▶ Records shown:
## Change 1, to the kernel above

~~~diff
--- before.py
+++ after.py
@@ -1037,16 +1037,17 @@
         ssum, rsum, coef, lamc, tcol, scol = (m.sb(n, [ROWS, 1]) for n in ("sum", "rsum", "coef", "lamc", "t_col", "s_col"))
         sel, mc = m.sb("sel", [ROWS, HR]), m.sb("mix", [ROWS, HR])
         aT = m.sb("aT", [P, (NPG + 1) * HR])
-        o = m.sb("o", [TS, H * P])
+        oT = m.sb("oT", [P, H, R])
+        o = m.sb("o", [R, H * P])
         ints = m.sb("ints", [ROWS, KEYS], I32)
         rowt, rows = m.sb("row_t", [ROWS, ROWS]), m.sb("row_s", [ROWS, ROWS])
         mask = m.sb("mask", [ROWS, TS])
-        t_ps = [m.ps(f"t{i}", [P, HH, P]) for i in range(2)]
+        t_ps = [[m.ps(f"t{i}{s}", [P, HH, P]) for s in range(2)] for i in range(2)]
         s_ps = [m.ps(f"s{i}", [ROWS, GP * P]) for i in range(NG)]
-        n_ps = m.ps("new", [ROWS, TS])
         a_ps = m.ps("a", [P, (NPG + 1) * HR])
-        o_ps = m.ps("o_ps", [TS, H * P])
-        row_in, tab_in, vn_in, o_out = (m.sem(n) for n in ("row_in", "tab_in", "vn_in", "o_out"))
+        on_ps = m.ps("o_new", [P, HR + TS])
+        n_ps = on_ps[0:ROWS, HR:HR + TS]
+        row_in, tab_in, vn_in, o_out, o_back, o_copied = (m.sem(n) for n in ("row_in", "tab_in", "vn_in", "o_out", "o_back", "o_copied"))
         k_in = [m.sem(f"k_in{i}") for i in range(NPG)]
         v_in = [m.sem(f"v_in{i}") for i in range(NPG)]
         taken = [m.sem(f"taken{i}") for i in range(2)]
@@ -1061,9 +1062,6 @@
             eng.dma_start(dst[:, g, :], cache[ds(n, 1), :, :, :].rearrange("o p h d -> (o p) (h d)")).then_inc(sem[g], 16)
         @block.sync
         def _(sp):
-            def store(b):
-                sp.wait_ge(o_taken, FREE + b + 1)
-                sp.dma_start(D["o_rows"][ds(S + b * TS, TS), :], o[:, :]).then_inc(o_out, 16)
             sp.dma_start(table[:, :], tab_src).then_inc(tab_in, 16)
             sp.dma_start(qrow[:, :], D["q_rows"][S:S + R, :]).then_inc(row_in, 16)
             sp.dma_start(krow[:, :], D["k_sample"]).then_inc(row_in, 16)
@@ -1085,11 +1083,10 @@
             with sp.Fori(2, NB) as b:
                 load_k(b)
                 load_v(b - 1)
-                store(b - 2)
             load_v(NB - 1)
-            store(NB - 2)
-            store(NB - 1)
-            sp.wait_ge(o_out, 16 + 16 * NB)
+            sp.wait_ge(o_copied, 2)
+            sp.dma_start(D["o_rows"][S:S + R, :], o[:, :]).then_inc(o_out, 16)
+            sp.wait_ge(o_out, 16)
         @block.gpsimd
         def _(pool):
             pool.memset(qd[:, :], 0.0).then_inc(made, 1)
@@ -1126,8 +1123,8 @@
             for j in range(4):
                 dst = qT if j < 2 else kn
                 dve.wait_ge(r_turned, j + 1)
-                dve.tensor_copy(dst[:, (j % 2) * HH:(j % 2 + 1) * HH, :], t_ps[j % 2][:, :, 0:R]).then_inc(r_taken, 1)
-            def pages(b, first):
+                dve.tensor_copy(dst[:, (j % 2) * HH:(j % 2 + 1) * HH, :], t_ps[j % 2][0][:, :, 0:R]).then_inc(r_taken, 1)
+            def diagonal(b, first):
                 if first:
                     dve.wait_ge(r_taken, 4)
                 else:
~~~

==

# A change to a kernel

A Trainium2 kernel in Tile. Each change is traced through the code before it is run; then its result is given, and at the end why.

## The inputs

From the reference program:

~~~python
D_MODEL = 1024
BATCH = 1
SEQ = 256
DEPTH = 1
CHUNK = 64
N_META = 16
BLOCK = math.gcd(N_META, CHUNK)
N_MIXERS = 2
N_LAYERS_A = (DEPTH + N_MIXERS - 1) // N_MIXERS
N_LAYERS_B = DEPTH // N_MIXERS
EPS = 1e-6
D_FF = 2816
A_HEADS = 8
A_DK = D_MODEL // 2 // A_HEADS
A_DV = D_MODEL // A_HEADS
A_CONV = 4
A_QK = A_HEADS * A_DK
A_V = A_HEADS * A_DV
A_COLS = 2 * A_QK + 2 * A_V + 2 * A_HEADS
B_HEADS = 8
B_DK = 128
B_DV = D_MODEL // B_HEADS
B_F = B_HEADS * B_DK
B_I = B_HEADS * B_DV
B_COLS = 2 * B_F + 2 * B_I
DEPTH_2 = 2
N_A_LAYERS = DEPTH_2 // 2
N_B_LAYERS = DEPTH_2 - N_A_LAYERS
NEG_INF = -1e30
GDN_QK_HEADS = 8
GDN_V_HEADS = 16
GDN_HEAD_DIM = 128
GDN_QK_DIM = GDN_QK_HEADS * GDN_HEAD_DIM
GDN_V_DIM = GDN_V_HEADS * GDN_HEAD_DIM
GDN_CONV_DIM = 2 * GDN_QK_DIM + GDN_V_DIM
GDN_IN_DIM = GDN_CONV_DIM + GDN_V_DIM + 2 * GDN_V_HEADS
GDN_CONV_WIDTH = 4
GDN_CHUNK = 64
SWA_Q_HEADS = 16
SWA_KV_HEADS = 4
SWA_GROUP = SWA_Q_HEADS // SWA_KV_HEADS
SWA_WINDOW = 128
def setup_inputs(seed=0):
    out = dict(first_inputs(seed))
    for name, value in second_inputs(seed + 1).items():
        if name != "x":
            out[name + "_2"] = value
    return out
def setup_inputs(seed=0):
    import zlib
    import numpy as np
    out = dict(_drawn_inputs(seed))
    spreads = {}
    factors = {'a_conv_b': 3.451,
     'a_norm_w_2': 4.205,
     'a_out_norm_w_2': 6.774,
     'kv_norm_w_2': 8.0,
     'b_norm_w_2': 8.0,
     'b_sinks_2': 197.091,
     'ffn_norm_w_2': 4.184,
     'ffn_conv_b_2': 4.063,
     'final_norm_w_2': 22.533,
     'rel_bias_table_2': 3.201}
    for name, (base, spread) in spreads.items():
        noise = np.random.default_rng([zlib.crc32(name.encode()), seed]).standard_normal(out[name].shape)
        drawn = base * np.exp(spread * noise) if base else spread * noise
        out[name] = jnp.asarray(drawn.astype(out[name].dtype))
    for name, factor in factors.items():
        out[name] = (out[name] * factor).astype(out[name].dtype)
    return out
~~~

...

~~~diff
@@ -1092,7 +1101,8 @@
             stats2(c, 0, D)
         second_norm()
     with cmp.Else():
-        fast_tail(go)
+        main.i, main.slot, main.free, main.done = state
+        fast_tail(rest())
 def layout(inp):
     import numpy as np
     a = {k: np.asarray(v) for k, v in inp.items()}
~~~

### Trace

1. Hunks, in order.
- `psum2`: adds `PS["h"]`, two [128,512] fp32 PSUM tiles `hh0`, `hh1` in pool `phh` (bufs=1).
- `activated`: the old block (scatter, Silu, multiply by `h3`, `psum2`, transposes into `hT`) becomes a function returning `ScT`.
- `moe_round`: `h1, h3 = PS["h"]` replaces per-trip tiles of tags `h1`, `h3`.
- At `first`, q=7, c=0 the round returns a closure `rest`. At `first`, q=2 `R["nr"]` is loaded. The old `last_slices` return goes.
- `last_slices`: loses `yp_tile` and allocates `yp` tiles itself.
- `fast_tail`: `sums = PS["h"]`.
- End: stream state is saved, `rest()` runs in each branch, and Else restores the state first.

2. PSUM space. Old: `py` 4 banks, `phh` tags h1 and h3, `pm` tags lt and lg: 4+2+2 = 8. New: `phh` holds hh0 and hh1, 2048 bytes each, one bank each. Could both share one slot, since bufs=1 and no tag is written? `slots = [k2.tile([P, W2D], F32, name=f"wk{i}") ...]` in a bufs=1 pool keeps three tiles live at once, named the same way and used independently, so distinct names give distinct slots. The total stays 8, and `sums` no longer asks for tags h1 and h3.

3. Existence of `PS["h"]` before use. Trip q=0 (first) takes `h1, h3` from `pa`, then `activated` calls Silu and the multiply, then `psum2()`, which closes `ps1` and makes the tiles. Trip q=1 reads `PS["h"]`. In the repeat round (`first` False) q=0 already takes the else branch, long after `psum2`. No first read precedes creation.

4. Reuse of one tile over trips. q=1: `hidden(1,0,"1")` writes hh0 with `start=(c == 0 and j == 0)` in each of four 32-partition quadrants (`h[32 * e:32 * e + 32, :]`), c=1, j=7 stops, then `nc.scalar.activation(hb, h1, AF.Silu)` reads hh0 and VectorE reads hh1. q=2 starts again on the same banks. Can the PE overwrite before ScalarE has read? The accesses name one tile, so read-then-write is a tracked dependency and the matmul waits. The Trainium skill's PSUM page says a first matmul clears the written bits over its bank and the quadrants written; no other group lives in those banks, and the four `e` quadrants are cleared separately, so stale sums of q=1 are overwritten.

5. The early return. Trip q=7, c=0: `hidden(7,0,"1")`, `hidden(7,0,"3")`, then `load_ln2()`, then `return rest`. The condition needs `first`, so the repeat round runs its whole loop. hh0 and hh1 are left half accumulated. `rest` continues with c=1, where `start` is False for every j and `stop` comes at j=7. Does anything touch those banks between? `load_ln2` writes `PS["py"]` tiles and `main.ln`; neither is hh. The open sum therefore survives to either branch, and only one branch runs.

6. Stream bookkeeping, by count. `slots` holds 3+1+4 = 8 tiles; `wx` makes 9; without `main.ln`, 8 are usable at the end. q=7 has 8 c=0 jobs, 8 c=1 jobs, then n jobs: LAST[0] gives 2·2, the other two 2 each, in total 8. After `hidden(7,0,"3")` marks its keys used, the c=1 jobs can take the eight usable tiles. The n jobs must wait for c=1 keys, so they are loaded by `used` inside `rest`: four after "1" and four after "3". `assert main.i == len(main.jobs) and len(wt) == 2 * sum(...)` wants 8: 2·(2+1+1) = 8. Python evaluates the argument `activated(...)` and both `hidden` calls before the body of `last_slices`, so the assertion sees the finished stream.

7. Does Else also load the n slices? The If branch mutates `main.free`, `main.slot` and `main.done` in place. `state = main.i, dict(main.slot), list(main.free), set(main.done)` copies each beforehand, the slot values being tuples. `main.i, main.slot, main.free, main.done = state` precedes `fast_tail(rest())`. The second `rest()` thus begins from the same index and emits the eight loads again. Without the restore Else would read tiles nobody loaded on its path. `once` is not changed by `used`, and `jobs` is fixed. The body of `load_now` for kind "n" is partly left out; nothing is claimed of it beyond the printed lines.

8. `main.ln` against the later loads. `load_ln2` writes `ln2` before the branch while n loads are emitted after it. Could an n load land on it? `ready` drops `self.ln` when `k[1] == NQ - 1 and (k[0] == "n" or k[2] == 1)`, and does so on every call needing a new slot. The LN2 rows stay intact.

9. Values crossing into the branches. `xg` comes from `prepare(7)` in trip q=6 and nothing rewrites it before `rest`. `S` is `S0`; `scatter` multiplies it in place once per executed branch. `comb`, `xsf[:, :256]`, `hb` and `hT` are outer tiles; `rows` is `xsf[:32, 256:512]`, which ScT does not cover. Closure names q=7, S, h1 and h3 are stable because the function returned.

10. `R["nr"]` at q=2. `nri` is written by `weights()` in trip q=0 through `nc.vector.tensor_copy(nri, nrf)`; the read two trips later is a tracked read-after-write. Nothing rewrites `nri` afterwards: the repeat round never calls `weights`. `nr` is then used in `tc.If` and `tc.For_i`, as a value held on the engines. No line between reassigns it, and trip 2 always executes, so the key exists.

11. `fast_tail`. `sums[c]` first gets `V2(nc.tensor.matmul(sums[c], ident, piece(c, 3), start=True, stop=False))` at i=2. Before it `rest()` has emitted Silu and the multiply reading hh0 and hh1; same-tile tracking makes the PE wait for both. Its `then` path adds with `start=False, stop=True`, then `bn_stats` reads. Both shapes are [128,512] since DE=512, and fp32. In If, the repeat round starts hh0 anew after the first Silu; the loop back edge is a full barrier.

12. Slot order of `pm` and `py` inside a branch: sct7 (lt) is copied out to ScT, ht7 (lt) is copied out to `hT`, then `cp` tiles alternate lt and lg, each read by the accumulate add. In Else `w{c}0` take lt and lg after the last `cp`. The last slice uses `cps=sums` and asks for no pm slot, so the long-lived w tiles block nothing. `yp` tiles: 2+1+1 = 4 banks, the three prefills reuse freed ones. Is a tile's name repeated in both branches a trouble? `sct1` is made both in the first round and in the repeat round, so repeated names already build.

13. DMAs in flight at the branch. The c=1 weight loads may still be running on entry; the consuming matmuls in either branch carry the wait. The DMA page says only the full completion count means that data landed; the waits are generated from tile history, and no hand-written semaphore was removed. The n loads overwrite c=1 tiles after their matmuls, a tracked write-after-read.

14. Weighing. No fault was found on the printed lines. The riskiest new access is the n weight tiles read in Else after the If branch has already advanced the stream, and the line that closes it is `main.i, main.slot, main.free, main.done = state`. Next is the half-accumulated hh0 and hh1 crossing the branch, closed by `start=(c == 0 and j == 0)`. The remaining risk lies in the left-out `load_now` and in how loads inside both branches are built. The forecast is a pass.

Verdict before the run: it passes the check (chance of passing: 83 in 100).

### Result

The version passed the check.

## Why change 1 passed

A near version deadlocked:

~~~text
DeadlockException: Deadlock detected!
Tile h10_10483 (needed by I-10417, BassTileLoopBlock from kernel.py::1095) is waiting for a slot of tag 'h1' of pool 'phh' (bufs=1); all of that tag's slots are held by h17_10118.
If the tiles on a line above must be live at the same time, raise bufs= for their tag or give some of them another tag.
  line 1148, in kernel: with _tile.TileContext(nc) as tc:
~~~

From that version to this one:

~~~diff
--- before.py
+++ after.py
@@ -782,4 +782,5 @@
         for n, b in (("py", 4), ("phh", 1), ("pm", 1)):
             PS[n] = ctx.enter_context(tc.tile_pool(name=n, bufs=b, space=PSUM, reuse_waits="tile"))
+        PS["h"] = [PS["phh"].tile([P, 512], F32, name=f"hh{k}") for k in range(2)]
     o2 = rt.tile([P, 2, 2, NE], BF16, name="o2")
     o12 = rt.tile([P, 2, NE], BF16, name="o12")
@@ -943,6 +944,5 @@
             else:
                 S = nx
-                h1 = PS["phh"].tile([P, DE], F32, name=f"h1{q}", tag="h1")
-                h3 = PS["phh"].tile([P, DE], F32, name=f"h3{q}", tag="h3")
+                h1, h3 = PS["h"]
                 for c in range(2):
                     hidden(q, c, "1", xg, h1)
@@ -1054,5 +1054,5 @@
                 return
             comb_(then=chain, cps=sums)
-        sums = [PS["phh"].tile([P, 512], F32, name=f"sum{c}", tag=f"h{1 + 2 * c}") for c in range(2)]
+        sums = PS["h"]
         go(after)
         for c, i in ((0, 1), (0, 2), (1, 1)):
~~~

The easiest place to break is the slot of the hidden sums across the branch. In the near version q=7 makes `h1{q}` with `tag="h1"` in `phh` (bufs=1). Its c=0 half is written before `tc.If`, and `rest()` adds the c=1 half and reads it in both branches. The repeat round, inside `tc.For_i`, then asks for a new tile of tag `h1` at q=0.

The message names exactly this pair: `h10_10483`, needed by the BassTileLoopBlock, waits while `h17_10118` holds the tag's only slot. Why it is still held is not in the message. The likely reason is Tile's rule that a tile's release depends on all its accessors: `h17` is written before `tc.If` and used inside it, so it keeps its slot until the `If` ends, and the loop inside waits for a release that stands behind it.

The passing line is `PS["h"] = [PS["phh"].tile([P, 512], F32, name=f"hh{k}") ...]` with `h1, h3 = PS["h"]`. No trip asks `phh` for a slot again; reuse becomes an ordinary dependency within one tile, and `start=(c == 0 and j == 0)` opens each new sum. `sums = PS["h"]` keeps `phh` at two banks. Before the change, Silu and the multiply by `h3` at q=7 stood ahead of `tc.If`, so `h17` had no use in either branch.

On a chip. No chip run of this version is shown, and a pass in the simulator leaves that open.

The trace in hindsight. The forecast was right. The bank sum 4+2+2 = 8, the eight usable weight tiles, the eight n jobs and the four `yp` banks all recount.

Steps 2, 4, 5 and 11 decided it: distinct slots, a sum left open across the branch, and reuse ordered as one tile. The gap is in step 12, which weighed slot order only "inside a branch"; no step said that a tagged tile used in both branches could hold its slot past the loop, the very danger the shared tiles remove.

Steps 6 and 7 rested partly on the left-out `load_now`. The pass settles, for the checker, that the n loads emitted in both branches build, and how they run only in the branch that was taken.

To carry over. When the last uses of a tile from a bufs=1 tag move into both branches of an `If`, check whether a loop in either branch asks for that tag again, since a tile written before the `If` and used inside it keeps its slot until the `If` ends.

▶ Try it: Beginning with the line above that contains "3. Existence of", copy each line exactly up to and including the line that contains "5. The early", and go no further.

▶ Solved exercise:
3. Existence of `PS["h"]` before use. Trip q=0 (first) takes `h1, h3` from `pa`, then `activated` calls Silu and the multiply, then `psum2()`, which closes `ps1` and makes the tiles. Trip q=1 reads `PS["h"]`. In the repeat round (`first` False) q=0 already takes the else branch, long after `psum2`. No first read precedes creation.

4. Reuse of one tile over trips. q=1: `hidden(1,0,"1")` writes hh0 with `start=(c == 0 and j == 0)` in each of four 32-partition quadrants (`h[32 * e:32 * e + 32, :]`), c=1, j=7 stops, then `nc.scalar.activation(hb, h1, AF.Silu)` reads hh0 and VectorE reads hh1. q=2 starts again on the same banks. Can the PE overwrite before ScalarE has read? The accesses name one tile, so read-then-write is a tracked dependency and the matmul waits. The Trainium skill's PSUM page says a first matmul clears the written bits over its bank and the quadrants written; no other group lives in those banks, and the four `e` quadrants are cleared separately, so stale sums of q=1 are overwritten.

5. The early return. Trip q=7, c=0: `hidden(7,0,"1")`, `hidden(7,0,"3")`, then `load_ln2()`, then `return rest`. The condition needs `first`, so the repeat round runs its whole loop. hh0 and hh1 are left half accumulated. `rest` continues with c=1, where `start` is False for every j and `stop` comes at j=7. Does anything touch those banks between? `load_ln2` writes `PS["py"]` tiles and `main.ln`; neither is hh. The open sum therefore survives to either branch, and only one branch runs.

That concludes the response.